Work required:
An exact reproduction of the data below is the required answer.

Records excerpted from a collection:
• • •
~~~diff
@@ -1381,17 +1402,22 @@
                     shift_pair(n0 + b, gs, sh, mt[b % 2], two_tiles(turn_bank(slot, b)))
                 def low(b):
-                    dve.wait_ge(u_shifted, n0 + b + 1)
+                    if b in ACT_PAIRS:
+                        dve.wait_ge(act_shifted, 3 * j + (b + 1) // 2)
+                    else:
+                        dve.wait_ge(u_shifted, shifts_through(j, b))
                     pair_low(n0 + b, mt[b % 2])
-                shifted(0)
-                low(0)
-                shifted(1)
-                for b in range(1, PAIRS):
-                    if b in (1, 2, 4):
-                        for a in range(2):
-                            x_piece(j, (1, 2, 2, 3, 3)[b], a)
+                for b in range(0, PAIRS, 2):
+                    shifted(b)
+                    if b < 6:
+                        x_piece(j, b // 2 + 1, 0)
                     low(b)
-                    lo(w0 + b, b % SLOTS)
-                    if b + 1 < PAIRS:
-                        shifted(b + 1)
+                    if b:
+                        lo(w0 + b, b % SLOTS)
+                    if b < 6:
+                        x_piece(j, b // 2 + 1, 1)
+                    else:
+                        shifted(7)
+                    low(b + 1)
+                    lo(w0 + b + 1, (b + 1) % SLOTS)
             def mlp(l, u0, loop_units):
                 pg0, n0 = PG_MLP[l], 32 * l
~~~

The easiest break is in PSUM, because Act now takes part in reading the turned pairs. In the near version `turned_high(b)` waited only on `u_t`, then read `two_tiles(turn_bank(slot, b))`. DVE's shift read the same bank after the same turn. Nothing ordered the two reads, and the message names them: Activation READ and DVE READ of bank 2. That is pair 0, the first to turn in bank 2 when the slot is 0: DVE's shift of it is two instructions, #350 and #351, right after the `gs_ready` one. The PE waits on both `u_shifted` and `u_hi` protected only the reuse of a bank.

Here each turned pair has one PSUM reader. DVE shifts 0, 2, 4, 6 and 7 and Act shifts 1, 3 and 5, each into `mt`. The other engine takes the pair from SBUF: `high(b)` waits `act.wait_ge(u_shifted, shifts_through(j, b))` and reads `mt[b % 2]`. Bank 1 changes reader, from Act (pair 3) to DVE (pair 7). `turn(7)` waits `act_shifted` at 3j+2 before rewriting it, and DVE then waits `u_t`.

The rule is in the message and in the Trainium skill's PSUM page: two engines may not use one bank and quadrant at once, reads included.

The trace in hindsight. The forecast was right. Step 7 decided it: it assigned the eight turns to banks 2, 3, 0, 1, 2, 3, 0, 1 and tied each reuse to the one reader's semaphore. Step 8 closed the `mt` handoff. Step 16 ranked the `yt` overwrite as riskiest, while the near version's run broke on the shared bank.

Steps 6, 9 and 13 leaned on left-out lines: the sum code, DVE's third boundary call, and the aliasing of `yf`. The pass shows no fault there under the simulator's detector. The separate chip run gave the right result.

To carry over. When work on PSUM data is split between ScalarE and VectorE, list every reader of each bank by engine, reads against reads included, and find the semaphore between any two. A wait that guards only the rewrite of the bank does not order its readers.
• • •
Result of this task:
~~~diff
@@ -1381,17 +1402,22 @@
                     shift_pair(n0 + b, gs, sh, mt[b % 2], two_tiles(turn_bank(slot, b)))
                 def low(b):
-                    dve.wait_ge(u_shifted, n0 + b + 1)
+                    if b in ACT_PAIRS:
+                        dve.wait_ge(act_shifted, 3 * j + (b + 1) // 2)
+                    else:
+                        dve.wait_ge(u_shifted, shifts_through(j, b))
                     pair_low(n0 + b, mt[b % 2])
-                shifted(0)
-                low(0)
-                shifted(1)
-                for b in range(1, PAIRS):
-                    if b in (1, 2, 4):
-                        for a in range(2):
-                            x_piece(j, (1, 2, 2, 3, 3)[b], a)
+                for b in range(0, PAIRS, 2):
+                    shifted(b)
+                    if b < 6:
+                        x_piece(j, b // 2 + 1, 0)
                     low(b)
-                    lo(w0 + b, b % SLOTS)
-                    if b + 1 < PAIRS:
-                        shifted(b + 1)
+                    if b:
+                        lo(w0 + b, b % SLOTS)
+                    if b < 6:
+                        x_piece(j, b // 2 + 1, 1)
+                    else:
+                        shifted(7)
+                    low(b + 1)
+                    lo(w0 + b + 1, (b + 1) % SLOTS)
             def mlp(l, u0, loop_units):
                 pg0, n0 = PG_MLP[l], 32 * l
~~~

The easiest break is in PSUM, because Act now takes part in reading the turned pairs. In the near version `turned_high(b)` waited only on `u_t`, then read `two_tiles(turn_bank(slot, b))`. DVE's shift read the same bank after the same turn. Nothing ordered the two reads, and the message names them: Activation READ and DVE READ of bank 2. That is pair 0, the first to turn in bank 2 when the slot is 0: DVE's shift of it is two instructions, #350 and #351, right after the `gs_ready` one. The PE waits on both `u_shifted` and `u_hi` protected only the reuse of a bank.

Here each turned pair has one PSUM reader. DVE shifts 0, 2, 4, 6 and 7 and Act shifts 1, 3 and 5, each into `mt`. The other engine takes the pair from SBUF: `high(b)` waits `act.wait_ge(u_shifted, shifts_through(j, b))` and reads `mt[b % 2]`. Bank 1 changes reader, from Act (pair 3) to DVE (pair 7). `turn(7)` waits `act_shifted` at 3j+2 before rewriting it, and DVE then waits `u_t`.

The rule is in the message and in the Trainium skill's PSUM page: two engines may not use one bank and quadrant at once, reads included.

The trace in hindsight. The forecast was right. Step 7 decided it: it assigned the eight turns to banks 2, 3, 0, 1, 2, 3, 0, 1 and tied each reuse to the one reader's semaphore. Step 8 closed the `mt` handoff. Step 16 ranked the `yt` overwrite as riskiest, while the near version's run broke on the shared bank.

Steps 6, 9 and 13 leaned on left-out lines: the sum code, DVE's third boundary call, and the aliasing of `yf`. The pass shows no fault there under the simulator's detector. The separate chip run gave the right result.

To carry over. When work on PSUM data is split between ScalarE and VectorE, list every reader of each bank by engine, reads against reads included, and find the semaphore between any two. A wait that guards only the rewrite of the bank does not order its readers.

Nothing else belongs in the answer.